**EXERCISE REQUIREMENTS:**
In the records below, find the lines that include "copies" and copy each.
Segment Start: INPUT MATERIAL
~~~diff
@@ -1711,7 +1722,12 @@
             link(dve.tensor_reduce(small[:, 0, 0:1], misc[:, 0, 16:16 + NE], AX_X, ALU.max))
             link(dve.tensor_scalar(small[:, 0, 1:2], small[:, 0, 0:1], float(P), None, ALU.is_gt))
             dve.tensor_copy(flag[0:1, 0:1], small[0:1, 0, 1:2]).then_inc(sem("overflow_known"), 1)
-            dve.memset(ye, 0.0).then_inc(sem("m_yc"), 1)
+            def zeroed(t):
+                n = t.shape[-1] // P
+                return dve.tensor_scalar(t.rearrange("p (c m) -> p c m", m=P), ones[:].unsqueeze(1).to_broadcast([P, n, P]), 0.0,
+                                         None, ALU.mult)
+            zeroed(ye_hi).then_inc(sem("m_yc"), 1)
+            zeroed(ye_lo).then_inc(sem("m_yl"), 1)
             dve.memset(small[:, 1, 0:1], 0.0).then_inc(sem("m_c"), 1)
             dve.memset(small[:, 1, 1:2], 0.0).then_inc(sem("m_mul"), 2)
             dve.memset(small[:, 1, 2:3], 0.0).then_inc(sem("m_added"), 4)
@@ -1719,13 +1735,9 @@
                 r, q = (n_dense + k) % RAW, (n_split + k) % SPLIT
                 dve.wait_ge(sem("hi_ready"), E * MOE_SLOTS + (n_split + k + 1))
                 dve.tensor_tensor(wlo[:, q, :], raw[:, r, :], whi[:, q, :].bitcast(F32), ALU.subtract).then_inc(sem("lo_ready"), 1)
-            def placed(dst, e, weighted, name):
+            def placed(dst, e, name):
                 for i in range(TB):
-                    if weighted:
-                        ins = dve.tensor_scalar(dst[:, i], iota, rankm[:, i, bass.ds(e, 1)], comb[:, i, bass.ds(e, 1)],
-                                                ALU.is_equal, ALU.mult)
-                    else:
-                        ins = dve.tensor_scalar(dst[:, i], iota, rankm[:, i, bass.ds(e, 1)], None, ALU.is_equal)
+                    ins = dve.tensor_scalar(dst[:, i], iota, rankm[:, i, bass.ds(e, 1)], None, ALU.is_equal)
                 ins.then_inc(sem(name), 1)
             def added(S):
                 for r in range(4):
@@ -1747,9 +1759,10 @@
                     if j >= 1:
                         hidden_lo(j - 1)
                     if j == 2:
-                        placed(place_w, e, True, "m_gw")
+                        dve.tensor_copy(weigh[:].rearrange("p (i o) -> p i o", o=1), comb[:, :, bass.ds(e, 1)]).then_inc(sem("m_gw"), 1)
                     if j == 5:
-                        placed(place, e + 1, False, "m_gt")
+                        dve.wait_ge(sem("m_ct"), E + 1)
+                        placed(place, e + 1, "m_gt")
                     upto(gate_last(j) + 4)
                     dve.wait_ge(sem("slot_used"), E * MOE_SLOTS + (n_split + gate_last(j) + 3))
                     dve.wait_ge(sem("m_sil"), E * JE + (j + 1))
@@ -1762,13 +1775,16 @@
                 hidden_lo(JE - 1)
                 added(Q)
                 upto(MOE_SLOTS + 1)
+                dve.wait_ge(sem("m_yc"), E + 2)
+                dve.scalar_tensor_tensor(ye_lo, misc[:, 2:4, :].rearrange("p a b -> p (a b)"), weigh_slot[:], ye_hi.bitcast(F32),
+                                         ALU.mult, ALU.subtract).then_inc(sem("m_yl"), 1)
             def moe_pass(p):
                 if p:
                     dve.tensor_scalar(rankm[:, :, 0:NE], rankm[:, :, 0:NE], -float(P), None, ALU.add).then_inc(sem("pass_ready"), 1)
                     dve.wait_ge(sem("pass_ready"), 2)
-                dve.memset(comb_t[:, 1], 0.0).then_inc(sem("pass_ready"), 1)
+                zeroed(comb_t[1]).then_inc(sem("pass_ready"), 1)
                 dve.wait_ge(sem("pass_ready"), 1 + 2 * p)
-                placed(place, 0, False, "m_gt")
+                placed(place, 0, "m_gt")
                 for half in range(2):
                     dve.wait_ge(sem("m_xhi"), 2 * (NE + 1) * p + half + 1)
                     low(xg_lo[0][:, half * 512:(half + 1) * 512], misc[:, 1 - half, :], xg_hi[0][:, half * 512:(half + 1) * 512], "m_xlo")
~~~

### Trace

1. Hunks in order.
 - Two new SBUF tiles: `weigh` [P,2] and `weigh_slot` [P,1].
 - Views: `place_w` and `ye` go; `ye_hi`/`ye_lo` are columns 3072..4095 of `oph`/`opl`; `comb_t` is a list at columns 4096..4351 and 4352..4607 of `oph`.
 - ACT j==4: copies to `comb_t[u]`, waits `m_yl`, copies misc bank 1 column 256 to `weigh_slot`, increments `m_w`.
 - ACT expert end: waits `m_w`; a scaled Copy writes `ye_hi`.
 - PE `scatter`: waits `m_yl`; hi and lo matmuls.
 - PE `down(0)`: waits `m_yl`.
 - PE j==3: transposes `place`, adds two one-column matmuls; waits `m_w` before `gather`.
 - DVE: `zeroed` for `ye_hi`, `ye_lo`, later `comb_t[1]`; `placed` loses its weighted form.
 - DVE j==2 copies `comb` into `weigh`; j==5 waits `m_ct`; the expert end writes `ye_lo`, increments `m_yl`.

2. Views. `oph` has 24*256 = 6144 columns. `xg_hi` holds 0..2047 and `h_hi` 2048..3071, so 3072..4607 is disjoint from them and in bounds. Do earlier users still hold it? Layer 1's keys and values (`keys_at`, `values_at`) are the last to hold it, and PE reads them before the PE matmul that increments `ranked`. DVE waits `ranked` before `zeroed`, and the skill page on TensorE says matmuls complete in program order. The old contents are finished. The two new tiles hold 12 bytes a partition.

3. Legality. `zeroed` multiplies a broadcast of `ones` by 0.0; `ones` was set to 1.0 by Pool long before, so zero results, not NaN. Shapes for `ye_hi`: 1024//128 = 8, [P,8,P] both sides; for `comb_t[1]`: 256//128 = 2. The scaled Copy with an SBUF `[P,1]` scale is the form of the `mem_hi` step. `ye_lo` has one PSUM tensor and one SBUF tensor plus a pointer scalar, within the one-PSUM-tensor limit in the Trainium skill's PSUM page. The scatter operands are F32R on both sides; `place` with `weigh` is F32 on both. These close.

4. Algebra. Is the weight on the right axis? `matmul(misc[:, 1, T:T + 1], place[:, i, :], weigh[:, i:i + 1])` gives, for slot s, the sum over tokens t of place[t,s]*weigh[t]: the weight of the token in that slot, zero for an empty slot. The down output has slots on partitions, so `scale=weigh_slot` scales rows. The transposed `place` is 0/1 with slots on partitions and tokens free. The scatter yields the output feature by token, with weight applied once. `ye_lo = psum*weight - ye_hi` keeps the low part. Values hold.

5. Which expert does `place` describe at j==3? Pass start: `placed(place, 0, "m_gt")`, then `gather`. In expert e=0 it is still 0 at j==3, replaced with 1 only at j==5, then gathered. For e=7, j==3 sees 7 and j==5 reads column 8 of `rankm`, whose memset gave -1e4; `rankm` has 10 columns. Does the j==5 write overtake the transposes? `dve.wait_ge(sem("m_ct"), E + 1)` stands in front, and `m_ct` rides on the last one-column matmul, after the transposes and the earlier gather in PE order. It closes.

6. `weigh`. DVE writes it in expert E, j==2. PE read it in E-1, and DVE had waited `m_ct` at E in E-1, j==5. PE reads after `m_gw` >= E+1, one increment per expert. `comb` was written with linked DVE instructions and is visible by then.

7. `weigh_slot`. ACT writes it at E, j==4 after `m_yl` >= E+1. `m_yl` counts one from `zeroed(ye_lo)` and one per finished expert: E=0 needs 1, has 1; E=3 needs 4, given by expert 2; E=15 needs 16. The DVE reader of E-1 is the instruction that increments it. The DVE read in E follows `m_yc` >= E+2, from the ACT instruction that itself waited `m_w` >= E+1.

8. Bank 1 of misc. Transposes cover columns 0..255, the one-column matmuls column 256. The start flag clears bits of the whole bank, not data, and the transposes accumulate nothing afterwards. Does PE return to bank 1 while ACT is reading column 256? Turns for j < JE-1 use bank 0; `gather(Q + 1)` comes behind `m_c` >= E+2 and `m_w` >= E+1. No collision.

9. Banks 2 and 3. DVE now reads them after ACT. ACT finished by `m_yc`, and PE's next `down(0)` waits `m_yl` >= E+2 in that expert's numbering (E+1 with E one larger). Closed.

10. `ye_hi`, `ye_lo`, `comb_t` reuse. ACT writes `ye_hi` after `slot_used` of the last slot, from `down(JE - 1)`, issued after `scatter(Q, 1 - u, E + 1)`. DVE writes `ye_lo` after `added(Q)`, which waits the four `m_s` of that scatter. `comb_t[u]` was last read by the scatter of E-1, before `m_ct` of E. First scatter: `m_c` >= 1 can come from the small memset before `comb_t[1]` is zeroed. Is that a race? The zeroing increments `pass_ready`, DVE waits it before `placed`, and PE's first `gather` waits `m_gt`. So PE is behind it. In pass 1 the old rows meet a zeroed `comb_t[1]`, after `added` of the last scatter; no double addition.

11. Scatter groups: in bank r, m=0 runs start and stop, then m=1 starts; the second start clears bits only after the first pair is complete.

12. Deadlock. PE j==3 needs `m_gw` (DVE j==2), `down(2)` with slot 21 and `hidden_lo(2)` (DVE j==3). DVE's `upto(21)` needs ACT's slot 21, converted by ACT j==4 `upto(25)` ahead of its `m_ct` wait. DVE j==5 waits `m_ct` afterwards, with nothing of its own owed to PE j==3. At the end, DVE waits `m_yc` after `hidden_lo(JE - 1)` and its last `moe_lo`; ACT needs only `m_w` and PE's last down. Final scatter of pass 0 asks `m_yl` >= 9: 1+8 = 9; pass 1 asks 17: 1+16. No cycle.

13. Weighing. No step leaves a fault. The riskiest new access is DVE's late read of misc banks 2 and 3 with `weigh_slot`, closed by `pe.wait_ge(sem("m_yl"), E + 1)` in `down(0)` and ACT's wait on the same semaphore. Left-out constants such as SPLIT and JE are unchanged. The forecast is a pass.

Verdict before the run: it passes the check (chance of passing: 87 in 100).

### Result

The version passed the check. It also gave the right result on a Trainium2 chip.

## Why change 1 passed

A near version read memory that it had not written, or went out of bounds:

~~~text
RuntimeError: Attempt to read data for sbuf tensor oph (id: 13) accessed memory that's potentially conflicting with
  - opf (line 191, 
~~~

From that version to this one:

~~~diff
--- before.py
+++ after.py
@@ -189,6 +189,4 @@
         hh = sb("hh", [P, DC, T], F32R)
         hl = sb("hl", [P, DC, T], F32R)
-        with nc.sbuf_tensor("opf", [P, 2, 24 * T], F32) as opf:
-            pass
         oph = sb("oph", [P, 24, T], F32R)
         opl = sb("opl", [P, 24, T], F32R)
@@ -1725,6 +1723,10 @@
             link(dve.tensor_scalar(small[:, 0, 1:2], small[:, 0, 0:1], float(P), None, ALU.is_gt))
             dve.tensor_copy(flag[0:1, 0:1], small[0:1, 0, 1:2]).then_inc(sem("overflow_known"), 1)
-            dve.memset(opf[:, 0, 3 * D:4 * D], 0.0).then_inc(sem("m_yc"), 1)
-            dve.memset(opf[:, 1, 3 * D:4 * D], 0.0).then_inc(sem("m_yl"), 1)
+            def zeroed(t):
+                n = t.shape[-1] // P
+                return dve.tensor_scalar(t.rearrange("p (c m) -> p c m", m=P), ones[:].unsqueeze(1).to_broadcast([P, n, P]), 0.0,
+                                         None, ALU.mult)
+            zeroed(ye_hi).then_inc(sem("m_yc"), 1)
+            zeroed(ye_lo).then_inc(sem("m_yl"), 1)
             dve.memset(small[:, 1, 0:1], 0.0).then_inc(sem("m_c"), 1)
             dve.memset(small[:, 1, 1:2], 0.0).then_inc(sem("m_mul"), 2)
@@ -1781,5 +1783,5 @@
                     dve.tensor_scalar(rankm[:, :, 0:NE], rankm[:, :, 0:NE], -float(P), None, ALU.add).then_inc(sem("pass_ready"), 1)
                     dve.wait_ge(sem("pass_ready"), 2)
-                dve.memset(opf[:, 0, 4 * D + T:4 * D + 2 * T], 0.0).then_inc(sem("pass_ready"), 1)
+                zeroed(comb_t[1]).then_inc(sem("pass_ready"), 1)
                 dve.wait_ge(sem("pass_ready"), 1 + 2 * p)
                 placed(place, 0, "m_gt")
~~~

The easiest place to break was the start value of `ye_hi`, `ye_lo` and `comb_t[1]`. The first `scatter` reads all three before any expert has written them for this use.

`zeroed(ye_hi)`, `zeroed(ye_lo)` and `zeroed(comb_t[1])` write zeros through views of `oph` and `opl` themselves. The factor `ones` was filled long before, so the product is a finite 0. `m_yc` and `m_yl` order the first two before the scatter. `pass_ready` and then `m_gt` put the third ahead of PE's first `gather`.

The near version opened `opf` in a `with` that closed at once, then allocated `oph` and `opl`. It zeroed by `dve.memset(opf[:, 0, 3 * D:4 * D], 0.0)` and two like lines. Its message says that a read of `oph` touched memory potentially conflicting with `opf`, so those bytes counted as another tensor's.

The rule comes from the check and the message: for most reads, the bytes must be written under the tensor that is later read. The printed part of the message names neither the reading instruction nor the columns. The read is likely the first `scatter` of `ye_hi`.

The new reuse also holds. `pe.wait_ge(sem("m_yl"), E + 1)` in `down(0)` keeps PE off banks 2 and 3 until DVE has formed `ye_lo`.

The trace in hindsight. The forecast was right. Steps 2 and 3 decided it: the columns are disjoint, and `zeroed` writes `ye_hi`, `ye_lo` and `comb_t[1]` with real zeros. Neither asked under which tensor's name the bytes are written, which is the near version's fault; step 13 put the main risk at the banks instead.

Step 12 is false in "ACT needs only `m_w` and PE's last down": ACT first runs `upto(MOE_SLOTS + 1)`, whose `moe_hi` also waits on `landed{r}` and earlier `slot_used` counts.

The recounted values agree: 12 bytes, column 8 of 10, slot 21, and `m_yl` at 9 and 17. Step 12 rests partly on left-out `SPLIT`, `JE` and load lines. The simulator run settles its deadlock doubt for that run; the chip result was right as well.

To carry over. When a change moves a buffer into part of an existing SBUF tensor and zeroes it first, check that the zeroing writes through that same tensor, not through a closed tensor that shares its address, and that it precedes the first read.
Segment End: INPUT MATERIAL
**WRITTEN RESPONSE:**
 - ACT j==4: copies to `comb_t[u]`, waits `m_yl`, copies misc bank 1 column 256 to `weigh_slot`, increments `m_w`.
 - DVE j==2 copies `comb` into `weigh`; j==5 waits `m_ct`; the expert end writes `ye_lo`, increments `m_yl`.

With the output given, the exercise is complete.